-- ENTRIES PROVIDED follows --

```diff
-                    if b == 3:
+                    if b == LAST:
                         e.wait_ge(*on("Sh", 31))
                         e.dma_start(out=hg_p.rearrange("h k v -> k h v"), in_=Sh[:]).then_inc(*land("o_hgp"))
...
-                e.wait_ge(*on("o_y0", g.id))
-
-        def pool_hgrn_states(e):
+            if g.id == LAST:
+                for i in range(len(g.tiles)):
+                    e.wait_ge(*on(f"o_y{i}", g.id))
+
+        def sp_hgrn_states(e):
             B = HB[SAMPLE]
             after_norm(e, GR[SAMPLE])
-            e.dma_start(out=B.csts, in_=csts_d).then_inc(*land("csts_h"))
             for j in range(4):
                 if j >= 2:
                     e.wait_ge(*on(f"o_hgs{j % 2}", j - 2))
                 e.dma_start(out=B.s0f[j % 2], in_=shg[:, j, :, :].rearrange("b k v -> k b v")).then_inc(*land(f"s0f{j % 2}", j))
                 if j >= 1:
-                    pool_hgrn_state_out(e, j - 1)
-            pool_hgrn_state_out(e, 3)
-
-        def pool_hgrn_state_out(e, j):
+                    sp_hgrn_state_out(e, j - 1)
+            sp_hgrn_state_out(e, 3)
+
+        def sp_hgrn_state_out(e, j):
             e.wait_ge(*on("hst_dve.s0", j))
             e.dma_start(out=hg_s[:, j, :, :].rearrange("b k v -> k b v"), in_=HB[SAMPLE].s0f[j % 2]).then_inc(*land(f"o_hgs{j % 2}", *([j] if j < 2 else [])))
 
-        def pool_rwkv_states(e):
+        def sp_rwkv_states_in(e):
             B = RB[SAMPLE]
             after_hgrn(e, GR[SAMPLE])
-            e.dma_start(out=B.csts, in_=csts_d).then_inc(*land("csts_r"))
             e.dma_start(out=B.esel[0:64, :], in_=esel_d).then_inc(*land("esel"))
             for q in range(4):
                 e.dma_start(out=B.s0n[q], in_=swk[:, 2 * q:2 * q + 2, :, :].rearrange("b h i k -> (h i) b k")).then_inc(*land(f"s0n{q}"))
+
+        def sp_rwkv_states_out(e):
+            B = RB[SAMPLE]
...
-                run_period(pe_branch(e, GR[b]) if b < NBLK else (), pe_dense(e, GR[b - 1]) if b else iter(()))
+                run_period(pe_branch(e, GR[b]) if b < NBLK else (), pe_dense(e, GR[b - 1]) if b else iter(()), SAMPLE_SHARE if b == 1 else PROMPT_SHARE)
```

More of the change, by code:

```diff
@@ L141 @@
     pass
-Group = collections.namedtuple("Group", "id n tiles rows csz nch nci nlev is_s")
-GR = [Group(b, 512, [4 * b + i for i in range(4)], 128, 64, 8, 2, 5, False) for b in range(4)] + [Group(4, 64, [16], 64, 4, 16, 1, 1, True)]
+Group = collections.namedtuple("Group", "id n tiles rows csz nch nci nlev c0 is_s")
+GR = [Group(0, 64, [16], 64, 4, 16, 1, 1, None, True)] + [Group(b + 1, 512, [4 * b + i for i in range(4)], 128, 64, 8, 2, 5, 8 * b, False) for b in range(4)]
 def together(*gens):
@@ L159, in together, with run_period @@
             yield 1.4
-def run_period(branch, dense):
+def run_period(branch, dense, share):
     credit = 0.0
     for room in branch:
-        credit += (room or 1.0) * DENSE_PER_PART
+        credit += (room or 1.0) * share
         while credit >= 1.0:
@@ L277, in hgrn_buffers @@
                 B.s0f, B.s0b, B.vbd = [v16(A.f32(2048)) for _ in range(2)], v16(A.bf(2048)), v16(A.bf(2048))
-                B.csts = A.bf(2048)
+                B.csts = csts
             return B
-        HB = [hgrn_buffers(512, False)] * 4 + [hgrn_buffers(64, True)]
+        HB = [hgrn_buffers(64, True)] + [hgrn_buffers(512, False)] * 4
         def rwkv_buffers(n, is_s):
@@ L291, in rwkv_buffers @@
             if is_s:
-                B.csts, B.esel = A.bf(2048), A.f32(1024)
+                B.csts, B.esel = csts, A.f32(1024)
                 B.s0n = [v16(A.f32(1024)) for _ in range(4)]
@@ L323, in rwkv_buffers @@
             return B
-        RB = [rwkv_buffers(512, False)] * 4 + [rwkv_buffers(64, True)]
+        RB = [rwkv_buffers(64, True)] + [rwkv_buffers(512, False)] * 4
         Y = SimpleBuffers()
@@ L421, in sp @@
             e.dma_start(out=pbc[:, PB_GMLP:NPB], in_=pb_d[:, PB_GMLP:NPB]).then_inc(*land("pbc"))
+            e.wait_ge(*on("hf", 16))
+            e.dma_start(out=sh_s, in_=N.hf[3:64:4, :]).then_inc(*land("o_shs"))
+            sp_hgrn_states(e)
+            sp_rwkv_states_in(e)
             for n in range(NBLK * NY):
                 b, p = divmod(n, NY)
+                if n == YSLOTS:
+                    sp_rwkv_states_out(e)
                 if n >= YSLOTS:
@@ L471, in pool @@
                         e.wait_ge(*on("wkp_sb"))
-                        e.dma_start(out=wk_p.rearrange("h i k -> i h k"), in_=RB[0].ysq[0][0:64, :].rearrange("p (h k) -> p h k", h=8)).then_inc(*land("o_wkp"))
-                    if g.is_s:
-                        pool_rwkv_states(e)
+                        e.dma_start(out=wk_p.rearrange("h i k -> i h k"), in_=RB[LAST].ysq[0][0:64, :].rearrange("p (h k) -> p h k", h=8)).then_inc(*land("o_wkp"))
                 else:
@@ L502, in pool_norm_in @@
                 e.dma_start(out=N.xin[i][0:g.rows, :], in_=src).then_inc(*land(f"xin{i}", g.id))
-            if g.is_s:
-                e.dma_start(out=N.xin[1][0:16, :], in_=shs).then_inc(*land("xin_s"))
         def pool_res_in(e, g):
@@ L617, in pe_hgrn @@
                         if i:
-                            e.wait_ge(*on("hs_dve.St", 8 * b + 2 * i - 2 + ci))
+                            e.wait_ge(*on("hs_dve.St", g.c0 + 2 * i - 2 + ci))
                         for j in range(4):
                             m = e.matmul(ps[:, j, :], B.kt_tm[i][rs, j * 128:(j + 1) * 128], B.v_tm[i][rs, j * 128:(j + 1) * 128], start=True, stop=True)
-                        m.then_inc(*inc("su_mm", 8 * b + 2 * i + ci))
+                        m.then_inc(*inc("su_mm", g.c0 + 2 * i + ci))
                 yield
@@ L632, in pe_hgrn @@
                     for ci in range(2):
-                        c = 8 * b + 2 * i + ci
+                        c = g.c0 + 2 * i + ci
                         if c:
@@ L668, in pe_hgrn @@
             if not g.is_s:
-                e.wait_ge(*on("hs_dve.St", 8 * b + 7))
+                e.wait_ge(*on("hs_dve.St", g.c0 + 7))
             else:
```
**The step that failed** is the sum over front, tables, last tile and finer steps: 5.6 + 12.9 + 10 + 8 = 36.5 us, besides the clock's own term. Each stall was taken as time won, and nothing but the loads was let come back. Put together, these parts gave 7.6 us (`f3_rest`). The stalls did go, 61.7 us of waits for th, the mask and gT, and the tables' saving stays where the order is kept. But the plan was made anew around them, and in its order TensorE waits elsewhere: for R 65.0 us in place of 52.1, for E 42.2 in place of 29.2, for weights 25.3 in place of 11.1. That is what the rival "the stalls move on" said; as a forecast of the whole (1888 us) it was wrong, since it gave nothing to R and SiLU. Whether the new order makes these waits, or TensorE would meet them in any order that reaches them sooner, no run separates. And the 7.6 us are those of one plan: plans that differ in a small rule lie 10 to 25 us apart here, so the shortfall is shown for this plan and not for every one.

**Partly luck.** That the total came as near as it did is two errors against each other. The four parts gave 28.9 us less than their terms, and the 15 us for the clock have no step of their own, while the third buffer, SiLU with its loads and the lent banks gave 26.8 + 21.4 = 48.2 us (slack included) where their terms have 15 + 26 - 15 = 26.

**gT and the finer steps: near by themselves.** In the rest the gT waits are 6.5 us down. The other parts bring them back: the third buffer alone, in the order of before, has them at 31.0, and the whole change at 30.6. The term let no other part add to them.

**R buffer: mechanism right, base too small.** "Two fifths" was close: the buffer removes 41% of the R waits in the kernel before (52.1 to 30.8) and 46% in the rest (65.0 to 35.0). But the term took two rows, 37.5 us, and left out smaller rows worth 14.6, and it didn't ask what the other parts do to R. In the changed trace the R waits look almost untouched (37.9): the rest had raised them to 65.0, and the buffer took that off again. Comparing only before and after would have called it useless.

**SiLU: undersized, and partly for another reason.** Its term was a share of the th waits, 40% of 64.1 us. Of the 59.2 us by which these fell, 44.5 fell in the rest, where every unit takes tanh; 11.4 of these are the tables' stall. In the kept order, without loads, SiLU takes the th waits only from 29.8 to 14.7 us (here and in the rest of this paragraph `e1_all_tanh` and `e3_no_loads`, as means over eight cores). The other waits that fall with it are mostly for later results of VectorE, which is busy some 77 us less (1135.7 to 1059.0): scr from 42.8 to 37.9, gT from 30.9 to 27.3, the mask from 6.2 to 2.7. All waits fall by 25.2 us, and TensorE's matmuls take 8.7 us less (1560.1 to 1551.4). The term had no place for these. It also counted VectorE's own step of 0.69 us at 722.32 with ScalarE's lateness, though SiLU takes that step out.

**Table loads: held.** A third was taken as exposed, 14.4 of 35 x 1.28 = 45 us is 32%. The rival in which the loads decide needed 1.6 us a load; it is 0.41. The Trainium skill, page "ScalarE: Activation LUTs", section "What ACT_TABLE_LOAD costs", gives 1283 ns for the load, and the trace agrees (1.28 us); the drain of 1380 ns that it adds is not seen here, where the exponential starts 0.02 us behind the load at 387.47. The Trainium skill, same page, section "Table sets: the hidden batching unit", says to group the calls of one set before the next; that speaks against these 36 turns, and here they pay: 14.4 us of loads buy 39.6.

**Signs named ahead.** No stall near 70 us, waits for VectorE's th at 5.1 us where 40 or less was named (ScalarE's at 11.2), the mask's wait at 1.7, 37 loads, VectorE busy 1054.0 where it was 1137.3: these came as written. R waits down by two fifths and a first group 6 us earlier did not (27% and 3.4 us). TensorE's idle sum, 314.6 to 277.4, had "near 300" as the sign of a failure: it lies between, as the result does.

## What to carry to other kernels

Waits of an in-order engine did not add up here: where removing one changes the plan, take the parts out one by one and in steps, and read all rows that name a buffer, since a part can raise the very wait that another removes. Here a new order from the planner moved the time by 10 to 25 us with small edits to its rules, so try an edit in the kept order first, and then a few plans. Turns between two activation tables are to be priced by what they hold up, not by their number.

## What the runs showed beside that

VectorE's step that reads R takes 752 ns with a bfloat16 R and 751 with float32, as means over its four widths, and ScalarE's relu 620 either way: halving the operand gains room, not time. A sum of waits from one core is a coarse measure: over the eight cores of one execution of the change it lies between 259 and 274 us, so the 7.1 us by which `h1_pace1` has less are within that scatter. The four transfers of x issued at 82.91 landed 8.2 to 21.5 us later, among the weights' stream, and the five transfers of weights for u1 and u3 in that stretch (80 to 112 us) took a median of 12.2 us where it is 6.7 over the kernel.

-- ENTRIES PROVIDED concluded --

* PROMPT:
List the lines of the records where "nlev" occurs.

* ANSWER TO THIS TASK:
-Group = collections.namedtuple("Group", "id n tiles rows csz nch nci nlev is_s")
+Group = collections.namedtuple("Group", "id n tiles rows csz nch nci nlev c0 is_s")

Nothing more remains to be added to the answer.